### Exercise brief
After finding the line with "in both orders." in the entries below, retype exactly each line from there through the line with "read here changes.", including that final line.

### Excerpted data
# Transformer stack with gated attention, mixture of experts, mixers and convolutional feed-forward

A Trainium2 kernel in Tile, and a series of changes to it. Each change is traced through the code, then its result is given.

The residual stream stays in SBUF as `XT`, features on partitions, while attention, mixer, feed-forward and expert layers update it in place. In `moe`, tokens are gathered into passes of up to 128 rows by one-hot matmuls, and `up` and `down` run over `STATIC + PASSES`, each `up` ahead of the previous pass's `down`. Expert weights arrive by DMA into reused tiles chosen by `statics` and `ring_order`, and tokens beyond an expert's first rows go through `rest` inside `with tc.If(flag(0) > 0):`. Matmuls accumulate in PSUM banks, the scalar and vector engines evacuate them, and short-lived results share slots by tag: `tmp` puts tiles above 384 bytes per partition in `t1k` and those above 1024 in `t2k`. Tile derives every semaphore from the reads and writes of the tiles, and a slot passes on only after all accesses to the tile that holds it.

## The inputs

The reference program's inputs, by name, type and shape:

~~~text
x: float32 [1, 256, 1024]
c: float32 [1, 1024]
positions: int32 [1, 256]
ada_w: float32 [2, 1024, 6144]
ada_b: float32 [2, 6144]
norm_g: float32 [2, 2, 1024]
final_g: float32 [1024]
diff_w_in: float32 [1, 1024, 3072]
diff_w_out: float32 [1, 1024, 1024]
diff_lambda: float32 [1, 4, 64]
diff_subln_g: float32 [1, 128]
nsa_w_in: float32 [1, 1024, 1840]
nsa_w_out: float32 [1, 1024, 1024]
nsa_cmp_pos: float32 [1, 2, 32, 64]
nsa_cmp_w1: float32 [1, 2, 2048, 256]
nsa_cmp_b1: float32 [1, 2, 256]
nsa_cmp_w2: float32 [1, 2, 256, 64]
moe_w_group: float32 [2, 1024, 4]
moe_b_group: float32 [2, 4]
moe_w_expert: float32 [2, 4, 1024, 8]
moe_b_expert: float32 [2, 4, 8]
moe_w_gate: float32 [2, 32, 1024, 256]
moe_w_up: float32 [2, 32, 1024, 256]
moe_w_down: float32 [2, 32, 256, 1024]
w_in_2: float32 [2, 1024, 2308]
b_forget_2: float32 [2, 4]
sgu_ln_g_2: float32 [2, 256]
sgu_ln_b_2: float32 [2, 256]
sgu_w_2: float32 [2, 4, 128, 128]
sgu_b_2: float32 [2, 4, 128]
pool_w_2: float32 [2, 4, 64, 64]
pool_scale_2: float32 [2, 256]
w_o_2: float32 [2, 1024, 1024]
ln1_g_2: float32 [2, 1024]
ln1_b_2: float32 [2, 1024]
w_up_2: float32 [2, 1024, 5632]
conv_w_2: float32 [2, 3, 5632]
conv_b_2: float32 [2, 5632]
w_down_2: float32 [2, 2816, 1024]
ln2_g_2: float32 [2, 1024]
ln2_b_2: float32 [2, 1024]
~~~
...
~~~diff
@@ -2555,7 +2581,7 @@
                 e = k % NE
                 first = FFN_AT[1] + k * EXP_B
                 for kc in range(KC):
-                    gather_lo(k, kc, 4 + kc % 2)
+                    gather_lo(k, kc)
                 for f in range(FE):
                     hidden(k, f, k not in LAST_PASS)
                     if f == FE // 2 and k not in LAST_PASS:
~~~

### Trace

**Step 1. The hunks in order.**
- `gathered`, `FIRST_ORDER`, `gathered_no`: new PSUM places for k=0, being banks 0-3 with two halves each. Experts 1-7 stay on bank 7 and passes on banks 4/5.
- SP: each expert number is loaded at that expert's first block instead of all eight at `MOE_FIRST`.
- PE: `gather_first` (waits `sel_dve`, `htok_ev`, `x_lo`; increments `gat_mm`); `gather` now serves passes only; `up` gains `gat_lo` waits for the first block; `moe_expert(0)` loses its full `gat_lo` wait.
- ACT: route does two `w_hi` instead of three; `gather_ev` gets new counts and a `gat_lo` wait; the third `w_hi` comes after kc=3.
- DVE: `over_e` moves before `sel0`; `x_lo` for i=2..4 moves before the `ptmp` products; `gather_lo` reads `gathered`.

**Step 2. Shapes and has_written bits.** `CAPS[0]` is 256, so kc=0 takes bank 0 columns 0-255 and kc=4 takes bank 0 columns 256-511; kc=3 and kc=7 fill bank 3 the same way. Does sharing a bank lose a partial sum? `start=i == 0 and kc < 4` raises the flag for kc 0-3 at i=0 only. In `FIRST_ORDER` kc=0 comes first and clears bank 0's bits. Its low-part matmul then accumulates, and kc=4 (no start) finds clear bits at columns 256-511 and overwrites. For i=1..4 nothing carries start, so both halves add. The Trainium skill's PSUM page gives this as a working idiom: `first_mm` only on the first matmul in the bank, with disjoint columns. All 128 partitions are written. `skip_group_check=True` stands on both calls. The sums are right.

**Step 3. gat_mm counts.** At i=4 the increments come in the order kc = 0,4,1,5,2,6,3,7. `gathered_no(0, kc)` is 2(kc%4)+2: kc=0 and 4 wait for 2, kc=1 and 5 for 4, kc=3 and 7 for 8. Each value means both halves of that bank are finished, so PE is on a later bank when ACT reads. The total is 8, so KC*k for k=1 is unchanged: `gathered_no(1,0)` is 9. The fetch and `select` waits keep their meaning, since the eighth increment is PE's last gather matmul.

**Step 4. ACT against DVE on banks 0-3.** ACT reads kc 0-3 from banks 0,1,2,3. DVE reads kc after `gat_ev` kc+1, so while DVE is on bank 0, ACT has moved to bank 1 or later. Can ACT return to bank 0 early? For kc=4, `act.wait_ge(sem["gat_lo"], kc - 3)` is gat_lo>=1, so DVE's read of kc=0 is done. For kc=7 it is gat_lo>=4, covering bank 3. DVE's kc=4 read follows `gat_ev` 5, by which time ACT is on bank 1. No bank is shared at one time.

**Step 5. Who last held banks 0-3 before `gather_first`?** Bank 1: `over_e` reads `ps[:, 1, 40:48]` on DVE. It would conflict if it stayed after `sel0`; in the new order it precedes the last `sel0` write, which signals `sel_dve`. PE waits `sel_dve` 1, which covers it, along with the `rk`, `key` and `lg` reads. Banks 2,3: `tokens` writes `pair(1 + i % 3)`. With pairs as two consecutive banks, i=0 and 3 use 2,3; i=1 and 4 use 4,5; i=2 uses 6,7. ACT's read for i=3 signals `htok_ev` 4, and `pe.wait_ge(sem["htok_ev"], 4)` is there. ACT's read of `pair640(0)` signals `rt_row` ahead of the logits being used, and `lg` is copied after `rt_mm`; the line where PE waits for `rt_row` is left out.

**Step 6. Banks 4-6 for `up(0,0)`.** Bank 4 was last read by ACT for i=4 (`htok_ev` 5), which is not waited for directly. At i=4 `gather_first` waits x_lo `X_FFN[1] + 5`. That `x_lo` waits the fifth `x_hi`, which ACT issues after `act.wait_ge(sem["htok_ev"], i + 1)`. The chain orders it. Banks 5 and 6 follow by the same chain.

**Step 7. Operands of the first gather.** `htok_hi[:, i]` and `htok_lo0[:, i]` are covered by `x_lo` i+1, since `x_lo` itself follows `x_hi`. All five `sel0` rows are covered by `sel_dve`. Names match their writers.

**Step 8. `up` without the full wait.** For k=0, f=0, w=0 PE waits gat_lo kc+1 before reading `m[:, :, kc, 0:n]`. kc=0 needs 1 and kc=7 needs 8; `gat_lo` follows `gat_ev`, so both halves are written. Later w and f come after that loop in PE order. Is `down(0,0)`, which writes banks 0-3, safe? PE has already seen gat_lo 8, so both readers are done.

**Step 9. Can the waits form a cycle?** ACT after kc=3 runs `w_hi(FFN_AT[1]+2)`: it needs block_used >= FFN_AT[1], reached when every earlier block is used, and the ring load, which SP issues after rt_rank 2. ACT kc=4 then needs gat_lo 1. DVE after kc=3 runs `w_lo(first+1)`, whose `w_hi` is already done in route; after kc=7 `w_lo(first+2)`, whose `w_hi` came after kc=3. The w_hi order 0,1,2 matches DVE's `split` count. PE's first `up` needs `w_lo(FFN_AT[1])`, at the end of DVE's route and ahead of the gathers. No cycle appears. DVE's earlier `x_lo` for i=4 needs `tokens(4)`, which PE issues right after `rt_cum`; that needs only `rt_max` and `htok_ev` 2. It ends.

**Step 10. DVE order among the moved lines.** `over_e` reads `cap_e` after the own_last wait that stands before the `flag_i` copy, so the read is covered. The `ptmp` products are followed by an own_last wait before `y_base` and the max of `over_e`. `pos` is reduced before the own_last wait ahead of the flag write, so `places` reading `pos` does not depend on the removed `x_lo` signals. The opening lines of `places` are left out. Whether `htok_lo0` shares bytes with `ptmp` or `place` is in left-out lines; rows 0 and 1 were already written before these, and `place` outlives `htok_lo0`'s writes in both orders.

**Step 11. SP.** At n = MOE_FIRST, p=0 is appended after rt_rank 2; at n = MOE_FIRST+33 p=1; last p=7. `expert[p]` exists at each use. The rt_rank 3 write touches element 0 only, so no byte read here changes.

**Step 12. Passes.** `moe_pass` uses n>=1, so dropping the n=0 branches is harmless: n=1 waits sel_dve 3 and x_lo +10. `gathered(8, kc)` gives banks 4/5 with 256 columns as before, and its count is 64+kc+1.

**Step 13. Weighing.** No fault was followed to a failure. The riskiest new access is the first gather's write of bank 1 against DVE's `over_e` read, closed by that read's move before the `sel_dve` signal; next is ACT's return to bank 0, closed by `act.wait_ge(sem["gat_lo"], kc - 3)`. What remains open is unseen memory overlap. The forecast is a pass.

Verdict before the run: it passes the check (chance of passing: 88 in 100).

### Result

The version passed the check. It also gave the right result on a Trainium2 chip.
==
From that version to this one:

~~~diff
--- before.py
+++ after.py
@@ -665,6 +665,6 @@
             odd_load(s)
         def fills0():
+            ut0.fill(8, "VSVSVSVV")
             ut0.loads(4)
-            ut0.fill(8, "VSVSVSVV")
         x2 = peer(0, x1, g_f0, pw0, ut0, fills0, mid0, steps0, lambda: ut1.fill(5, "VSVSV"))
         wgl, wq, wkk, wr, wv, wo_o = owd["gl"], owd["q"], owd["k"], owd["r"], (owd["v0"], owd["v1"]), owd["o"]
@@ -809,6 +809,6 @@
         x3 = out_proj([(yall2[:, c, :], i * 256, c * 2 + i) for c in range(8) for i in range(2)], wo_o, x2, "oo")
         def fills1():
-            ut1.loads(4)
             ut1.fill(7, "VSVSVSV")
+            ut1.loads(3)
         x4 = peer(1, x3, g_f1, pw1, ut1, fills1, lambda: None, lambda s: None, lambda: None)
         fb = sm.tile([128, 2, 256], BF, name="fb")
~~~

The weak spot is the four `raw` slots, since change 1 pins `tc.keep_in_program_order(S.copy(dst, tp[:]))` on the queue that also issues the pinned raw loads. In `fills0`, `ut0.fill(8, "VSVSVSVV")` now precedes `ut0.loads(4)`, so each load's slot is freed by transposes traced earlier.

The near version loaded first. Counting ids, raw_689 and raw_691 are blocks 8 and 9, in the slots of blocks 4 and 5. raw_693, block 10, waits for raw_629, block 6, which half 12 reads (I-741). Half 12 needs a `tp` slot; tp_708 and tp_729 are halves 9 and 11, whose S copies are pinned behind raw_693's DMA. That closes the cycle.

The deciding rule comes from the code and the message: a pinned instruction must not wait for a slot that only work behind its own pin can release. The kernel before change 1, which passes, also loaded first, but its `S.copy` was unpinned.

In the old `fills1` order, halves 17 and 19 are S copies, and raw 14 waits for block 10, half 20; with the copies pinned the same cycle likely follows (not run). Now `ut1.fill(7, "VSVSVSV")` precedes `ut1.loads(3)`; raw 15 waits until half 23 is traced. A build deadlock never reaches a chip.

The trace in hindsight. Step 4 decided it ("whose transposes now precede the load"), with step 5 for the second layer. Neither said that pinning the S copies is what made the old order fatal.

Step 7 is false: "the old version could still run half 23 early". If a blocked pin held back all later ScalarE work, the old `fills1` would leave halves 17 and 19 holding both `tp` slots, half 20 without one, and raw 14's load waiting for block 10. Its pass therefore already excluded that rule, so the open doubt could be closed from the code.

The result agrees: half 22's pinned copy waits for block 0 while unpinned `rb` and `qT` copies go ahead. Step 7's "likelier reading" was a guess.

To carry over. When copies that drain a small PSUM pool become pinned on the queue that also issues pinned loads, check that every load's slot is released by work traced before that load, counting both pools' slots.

### Exercise output
**Step 10. DVE order among the moved lines.** `over_e` reads `cap_e` after the own_last wait that stands before the `flag_i` copy, so the read is covered. The `ptmp` products are followed by an own_last wait before `y_base` and the max of `over_e`. `pos` is reduced before the own_last wait ahead of the flag write, so `places` reading `pos` does not depend on the removed `x_lo` signals. The opening lines of `places` are left out. Whether `htok_lo0` shares bytes with `ptmp` or `place` is in left-out lines; rows 0 and 1 were already written before these, and `place` outlives `htok_lo0`'s writes in both orders.

**Step 11. SP.** At n = MOE_FIRST, p=0 is appended after rt_rank 2; at n = MOE_FIRST+33 p=1; last p=7. `expert[p]` exists at each use. The rt_rank 3 write touches element 0 only, so no byte read here changes.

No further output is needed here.